> [TRY IT] Repeat verbatim, and only, the lines of the data below, beginning at the line that contains "D_FF = ((8 * D_MODEL" and stopping after the line that contains "out = dict(first_inputs(seed))".

==*==

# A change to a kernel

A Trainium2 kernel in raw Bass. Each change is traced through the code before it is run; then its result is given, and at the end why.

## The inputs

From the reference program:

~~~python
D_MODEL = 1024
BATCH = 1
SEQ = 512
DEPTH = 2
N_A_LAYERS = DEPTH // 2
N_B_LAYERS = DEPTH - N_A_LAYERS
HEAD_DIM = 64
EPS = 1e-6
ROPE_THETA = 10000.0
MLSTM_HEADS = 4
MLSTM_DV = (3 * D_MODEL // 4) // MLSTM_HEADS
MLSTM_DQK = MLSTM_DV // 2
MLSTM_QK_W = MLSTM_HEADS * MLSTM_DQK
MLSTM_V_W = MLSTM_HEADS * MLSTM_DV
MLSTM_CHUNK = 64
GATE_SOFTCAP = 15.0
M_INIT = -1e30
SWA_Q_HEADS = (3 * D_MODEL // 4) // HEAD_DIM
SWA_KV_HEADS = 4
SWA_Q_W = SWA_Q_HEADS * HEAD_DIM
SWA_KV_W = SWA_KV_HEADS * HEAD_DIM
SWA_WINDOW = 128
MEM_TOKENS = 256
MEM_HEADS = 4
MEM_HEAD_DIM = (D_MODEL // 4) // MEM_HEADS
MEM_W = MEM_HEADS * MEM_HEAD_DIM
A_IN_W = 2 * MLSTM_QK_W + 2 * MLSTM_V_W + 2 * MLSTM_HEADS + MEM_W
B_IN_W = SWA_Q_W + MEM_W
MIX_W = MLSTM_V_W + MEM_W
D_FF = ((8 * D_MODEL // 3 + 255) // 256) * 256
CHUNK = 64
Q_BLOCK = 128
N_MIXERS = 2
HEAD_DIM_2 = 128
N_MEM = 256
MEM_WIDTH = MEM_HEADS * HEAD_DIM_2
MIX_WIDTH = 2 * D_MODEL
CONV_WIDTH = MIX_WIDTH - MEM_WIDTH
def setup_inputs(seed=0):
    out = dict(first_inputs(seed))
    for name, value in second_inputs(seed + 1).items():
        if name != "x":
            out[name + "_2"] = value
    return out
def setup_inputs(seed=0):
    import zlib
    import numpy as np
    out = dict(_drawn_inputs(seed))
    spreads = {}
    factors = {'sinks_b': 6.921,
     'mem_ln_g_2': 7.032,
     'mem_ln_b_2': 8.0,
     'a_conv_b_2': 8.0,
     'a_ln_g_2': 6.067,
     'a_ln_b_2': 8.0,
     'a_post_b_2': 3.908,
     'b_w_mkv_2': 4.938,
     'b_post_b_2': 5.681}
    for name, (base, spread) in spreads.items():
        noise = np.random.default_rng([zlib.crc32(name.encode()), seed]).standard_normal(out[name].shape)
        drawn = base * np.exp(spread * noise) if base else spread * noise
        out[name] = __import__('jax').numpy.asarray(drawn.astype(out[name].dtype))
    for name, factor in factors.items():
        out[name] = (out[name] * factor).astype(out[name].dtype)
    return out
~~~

==*==

> [ANSWER TO THIS EXERCISE]
D_FF = ((8 * D_MODEL // 3 + 255) // 256) * 256
CHUNK = 64
Q_BLOCK = 128
N_MIXERS = 2
HEAD_DIM_2 = 128
N_MEM = 256
MEM_WIDTH = MEM_HEADS * HEAD_DIM_2
MIX_WIDTH = 2 * D_MODEL
CONV_WIDTH = MIX_WIDTH - MEM_WIDTH
def setup_inputs(seed=0):
    out = dict(first_inputs(seed))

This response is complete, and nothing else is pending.